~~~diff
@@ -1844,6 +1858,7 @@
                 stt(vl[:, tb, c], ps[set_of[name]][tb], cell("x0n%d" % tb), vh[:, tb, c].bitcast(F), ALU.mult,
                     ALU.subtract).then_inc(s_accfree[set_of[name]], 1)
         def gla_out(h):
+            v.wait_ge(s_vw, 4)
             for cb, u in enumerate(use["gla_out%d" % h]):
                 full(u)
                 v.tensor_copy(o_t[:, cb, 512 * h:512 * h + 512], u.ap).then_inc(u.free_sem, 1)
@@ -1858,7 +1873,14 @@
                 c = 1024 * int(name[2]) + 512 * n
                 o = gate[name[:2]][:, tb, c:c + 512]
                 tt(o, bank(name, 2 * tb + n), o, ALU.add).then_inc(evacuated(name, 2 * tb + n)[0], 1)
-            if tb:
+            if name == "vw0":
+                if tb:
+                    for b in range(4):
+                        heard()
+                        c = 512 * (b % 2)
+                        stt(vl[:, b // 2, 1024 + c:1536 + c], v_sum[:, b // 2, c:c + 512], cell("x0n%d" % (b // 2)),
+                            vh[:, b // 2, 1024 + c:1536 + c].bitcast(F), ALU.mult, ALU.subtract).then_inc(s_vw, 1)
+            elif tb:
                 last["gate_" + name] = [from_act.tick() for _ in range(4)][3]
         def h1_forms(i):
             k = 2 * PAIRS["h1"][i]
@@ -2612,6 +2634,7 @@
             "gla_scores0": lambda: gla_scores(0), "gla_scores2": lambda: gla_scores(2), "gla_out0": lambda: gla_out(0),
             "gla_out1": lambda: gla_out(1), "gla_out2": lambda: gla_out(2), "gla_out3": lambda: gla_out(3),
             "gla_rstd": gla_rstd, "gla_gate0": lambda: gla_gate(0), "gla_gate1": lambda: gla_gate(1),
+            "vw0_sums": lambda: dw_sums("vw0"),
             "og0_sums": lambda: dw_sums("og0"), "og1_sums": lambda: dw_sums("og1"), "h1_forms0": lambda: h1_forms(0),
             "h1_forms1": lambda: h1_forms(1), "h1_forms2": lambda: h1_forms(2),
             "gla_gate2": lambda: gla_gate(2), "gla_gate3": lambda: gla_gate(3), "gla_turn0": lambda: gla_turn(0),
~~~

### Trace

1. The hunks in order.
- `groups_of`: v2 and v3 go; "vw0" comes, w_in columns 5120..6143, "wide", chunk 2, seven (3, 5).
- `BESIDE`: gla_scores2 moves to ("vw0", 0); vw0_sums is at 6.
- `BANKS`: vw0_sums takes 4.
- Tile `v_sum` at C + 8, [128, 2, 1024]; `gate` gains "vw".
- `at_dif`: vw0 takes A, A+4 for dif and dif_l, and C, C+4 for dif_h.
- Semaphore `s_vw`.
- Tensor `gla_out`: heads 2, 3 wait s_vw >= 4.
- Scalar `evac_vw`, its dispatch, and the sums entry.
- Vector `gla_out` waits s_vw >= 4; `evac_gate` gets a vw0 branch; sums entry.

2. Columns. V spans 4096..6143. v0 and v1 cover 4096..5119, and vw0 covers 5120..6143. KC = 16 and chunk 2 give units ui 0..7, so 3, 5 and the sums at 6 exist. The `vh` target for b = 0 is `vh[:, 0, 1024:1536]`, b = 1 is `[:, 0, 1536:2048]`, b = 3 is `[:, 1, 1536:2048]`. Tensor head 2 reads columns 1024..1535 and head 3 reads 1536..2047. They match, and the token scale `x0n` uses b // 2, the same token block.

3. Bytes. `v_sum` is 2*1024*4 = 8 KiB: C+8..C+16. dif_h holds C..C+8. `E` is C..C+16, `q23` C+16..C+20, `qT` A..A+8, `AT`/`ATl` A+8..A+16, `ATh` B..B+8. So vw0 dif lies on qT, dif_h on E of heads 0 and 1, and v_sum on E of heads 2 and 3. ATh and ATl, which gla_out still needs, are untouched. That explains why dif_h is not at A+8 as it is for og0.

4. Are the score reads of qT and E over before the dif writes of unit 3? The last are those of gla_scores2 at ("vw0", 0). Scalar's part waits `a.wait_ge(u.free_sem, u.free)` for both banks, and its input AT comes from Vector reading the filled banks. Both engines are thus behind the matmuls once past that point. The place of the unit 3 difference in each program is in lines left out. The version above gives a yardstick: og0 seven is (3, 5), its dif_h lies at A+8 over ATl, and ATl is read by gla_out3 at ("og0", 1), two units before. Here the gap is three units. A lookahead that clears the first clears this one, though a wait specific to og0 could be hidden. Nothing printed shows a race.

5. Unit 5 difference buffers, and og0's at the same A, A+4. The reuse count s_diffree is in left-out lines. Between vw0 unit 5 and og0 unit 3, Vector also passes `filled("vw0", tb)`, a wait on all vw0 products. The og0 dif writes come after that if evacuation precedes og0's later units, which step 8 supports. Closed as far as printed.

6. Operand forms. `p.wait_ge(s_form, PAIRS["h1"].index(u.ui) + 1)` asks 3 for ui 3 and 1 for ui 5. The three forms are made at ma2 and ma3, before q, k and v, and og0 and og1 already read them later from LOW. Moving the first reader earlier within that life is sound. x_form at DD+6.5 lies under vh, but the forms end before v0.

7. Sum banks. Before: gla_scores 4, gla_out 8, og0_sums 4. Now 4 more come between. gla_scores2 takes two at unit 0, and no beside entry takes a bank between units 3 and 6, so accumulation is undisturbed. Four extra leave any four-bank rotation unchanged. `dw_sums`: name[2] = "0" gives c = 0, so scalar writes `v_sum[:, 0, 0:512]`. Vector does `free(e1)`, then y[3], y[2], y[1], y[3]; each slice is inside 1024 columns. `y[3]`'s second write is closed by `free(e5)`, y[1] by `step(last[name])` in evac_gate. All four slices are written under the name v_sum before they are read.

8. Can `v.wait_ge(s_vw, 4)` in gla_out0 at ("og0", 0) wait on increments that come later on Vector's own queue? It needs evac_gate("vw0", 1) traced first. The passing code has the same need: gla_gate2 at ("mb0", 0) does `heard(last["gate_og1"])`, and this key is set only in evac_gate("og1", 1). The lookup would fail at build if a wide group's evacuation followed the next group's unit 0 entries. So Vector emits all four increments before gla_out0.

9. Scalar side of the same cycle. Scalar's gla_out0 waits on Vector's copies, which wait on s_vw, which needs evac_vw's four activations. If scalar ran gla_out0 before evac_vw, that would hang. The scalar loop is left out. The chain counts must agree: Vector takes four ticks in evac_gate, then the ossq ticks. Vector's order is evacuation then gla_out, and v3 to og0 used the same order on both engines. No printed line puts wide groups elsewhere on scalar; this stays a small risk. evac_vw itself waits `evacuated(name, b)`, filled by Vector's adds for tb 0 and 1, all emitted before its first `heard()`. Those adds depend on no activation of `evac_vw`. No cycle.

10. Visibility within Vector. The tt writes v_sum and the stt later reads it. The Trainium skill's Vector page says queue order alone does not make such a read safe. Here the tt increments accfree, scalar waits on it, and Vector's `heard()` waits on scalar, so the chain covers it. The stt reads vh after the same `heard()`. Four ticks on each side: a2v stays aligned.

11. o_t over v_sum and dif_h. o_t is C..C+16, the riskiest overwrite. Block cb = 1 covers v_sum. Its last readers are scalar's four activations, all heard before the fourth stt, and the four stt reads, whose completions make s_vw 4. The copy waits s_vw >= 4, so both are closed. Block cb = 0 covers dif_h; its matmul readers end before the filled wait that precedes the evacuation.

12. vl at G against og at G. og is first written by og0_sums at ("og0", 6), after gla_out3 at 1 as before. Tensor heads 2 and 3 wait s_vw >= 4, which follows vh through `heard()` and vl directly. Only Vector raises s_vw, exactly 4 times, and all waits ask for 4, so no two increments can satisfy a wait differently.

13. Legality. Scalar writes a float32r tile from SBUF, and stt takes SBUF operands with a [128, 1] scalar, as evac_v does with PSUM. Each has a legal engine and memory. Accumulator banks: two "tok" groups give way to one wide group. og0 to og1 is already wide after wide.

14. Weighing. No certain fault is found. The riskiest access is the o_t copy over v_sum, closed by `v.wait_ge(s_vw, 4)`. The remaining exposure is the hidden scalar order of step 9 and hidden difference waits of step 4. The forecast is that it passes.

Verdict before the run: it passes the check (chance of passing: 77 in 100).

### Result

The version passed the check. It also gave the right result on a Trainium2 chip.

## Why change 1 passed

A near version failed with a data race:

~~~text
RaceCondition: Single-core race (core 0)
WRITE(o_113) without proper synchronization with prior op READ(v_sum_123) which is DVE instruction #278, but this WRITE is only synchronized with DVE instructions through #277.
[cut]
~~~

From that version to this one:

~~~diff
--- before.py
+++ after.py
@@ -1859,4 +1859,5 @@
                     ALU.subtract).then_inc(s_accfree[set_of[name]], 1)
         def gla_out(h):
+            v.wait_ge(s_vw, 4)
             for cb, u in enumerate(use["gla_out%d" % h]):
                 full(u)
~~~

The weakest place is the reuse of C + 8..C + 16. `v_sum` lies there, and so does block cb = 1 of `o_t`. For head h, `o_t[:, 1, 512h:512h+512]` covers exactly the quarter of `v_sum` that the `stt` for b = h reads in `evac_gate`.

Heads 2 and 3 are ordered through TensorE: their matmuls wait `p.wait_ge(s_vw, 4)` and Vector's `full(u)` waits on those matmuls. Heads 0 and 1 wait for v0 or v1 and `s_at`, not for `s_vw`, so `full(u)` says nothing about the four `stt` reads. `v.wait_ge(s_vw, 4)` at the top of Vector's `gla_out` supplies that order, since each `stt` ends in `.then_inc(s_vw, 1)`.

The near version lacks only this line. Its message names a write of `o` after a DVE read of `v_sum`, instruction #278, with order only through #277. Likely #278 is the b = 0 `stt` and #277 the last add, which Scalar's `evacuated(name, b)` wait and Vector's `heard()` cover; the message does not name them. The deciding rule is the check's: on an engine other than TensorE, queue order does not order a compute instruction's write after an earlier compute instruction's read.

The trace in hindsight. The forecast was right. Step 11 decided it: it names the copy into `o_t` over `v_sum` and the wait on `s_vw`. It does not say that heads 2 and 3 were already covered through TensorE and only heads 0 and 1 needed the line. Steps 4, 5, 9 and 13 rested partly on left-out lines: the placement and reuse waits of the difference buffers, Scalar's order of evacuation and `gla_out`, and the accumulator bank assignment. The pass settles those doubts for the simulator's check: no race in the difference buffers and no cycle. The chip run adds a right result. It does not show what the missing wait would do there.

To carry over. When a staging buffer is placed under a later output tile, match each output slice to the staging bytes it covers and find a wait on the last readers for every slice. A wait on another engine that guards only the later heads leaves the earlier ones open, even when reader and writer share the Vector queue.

§ What this task involves:
In the entries above, one line contains "vw0_sums takes 4." and another contains "is for og0.". Reproduce exactly those two lines and the lines between them, nothing else.

§ Answer box:
- `BANKS`: vw0_sums takes 4.
- Tile `v_sum` at C + 8, [128, 2, 1024]; `gate` gains "vw".
- `at_dif`: vw0 takes A, A+4 for dif and dif_l, and C, C+4 for dif_h.
- Semaphore `s_vw`.
- Tensor `gla_out`: heads 2, 3 wait s_vw >= 4.
- Scalar `evac_vw`, its dispatch, and the sums entry.
- Vector `gla_out` waits s_vw >= 4; `evac_gate` gets a vw0 branch; sums entry.

2. Columns. V spans 4096..6143. v0 and v1 cover 4096..5119, and vw0 covers 5120..6143. KC = 16 and chunk 2 give units ui 0..7, so 3, 5 and the sums at 6 exist. The `vh` target for b = 0 is `vh[:, 0, 1024:1536]`, b = 1 is `[:, 0, 1536:2048]`, b = 3 is `[:, 1, 1536:2048]`. Tensor head 2 reads columns 1024..1535 and head 3 reads 1536..2047. They match, and the token scale `x0n` uses b // 2, the same token block.

3. Bytes. `v_sum` is 2*1024*4 = 8 KiB: C+8..C+16. dif_h holds C..C+8. `E` is C..C+16, `q23` C+16..C+20, `qT` A..A+8, `AT`/`ATl` A+8..A+16, `ATh` B..B+8. So vw0 dif lies on qT, dif_h on E of heads 0 and 1, and v_sum on E of heads 2 and 3. ATh and ATl, which gla_out still needs, are untouched. That explains why dif_h is not at A+8 as it is for og0.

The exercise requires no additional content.